● Description of the task:
Once the line with "DIFF_V_DIM = 2 * DIFF_HEAD_DIM" is found in the entries below, print it and each following line exactly, stopping after the line with "dh = t.shape[-1]"; print nothing else.

[Extracted records]
+--
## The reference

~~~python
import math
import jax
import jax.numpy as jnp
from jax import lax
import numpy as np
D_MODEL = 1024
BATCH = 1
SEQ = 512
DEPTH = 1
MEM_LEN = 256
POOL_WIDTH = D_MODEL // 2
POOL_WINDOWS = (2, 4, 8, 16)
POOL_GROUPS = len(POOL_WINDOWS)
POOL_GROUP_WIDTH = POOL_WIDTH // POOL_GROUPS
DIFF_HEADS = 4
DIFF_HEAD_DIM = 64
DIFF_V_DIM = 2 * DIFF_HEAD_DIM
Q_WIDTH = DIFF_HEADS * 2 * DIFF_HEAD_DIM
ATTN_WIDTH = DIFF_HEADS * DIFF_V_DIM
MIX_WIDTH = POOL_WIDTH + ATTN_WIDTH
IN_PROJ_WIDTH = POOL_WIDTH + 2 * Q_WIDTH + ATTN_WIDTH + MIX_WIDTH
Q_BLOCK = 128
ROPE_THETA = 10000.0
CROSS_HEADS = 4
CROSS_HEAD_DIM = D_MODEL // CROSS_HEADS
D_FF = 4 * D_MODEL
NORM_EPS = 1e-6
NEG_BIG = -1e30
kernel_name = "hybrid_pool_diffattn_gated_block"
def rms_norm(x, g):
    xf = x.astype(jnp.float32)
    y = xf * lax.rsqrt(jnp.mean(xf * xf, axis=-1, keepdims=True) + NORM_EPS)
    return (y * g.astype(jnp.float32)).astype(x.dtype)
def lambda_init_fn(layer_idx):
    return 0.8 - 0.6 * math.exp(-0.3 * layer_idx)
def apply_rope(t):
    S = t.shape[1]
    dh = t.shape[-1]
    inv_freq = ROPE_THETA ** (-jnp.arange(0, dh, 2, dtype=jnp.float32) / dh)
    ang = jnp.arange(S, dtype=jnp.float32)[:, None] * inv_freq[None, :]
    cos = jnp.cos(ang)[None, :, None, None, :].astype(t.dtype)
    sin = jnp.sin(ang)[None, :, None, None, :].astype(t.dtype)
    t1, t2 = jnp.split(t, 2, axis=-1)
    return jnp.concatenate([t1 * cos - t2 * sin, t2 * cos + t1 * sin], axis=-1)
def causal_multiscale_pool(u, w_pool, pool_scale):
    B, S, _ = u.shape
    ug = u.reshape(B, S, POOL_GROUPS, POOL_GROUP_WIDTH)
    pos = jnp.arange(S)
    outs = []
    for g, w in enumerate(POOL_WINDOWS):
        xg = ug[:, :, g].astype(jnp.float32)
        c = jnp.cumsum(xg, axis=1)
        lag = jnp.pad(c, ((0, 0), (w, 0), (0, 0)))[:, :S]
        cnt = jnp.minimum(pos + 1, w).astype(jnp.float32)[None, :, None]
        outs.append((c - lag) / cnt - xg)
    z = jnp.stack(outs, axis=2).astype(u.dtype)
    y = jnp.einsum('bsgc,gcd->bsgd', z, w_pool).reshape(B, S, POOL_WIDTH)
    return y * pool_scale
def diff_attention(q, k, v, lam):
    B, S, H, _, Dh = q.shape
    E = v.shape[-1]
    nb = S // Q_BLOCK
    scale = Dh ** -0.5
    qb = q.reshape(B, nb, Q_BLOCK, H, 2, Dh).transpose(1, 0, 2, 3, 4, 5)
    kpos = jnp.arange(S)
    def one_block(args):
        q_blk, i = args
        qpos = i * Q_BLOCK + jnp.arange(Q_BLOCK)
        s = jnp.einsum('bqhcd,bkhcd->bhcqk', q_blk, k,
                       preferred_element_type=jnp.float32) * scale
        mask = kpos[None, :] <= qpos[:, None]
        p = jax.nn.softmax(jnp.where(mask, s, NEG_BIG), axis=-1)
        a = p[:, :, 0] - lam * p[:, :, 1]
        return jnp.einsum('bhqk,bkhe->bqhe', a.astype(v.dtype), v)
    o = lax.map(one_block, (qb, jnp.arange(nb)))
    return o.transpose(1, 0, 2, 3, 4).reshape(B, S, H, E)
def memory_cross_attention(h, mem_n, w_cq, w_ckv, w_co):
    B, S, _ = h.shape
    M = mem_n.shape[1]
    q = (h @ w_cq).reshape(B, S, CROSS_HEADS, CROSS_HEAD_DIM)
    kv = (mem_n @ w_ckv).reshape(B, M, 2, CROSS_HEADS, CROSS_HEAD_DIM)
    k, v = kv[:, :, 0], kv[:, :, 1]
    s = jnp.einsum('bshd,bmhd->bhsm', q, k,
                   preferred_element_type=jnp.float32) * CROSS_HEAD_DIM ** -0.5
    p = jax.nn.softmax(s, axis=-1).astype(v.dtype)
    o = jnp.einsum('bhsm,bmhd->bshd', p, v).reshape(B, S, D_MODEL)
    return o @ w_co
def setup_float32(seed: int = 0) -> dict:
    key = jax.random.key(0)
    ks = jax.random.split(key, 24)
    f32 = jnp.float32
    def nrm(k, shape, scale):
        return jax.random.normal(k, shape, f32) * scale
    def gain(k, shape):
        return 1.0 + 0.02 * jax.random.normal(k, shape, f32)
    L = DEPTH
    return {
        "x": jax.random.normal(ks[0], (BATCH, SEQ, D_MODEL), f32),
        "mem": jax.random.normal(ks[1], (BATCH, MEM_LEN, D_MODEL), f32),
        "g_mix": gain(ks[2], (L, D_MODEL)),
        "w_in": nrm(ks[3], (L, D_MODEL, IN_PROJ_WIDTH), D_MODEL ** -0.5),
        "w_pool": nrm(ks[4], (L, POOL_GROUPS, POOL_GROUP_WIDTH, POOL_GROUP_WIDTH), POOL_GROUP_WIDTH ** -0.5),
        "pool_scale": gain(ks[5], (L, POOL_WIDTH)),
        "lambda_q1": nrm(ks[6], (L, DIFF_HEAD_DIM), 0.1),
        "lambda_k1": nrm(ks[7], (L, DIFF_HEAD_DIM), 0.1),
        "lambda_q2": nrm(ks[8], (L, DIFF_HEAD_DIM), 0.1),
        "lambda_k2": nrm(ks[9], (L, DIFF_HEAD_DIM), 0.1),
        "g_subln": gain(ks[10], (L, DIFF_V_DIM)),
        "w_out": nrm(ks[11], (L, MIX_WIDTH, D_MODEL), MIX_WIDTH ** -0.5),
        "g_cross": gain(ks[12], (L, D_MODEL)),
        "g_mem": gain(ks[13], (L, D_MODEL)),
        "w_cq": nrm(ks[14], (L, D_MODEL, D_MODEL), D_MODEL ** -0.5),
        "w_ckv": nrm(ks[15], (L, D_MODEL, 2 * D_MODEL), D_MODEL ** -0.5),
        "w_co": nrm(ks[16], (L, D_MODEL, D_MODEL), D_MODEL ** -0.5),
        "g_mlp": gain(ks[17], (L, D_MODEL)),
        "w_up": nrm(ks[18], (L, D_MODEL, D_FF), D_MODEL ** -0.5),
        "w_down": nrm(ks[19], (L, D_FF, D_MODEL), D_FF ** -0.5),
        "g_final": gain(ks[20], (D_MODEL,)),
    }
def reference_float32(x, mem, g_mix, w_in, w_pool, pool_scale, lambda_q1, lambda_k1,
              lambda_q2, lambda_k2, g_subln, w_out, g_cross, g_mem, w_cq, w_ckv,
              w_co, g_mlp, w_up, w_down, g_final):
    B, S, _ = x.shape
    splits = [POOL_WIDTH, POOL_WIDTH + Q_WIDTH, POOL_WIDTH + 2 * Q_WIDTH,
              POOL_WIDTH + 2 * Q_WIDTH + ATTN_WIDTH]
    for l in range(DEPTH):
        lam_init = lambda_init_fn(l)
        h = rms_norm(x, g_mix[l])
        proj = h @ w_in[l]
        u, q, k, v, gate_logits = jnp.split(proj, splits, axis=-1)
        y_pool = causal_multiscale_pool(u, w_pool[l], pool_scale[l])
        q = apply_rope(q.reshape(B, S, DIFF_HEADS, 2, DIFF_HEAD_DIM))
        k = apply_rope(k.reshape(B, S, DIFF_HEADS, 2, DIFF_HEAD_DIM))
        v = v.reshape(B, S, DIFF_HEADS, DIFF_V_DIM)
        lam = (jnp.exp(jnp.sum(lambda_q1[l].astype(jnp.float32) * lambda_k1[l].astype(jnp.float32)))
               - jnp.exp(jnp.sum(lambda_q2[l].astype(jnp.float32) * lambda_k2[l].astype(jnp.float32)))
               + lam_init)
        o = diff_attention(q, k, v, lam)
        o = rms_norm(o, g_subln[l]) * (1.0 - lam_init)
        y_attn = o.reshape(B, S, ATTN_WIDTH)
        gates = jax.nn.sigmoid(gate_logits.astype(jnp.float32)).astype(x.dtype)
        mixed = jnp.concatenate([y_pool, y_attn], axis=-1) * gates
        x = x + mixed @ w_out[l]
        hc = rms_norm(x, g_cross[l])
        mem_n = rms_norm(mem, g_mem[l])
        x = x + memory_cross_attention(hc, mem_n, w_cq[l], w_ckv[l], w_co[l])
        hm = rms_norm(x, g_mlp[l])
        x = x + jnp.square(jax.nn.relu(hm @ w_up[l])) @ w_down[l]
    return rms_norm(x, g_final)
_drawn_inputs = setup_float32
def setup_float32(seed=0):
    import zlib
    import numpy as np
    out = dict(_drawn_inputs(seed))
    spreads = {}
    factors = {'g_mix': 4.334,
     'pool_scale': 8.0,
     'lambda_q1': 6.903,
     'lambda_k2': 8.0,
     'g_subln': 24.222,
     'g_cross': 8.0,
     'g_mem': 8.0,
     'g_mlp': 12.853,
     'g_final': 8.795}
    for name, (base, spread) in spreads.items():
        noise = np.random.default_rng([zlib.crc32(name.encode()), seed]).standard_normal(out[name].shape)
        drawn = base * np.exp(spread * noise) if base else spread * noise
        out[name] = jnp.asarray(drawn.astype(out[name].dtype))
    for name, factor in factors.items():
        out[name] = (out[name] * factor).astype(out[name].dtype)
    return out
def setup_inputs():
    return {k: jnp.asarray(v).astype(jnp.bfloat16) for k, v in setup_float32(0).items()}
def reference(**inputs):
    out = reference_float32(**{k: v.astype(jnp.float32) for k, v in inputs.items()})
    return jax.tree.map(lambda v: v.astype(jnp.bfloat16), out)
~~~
+--
● Answer section:
DIFF_V_DIM = 2 * DIFF_HEAD_DIM
Q_WIDTH = DIFF_HEADS * 2 * DIFF_HEAD_DIM
ATTN_WIDTH = DIFF_HEADS * DIFF_V_DIM
MIX_WIDTH = POOL_WIDTH + ATTN_WIDTH
IN_PROJ_WIDTH = POOL_WIDTH + 2 * Q_WIDTH + ATTN_WIDTH + MIX_WIDTH
Q_BLOCK = 128
ROPE_THETA = 10000.0
CROSS_HEADS = 4
CROSS_HEAD_DIM = D_MODEL // CROSS_HEADS
D_FF = 4 * D_MODEL
NORM_EPS = 1e-6
NEG_BIG = -1e30
kernel_name = "hybrid_pool_diffattn_gated_block"
def rms_norm(x, g):
    xf = x.astype(jnp.float32)
    y = xf * lax.rsqrt(jnp.mean(xf * xf, axis=-1, keepdims=True) + NORM_EPS)
    return (y * g.astype(jnp.float32)).astype(x.dtype)
def lambda_init_fn(layer_idx):
    return 0.8 - 0.6 * math.exp(-0.3 * layer_idx)
def apply_rope(t):
    S = t.shape[1]
    dh = t.shape[-1]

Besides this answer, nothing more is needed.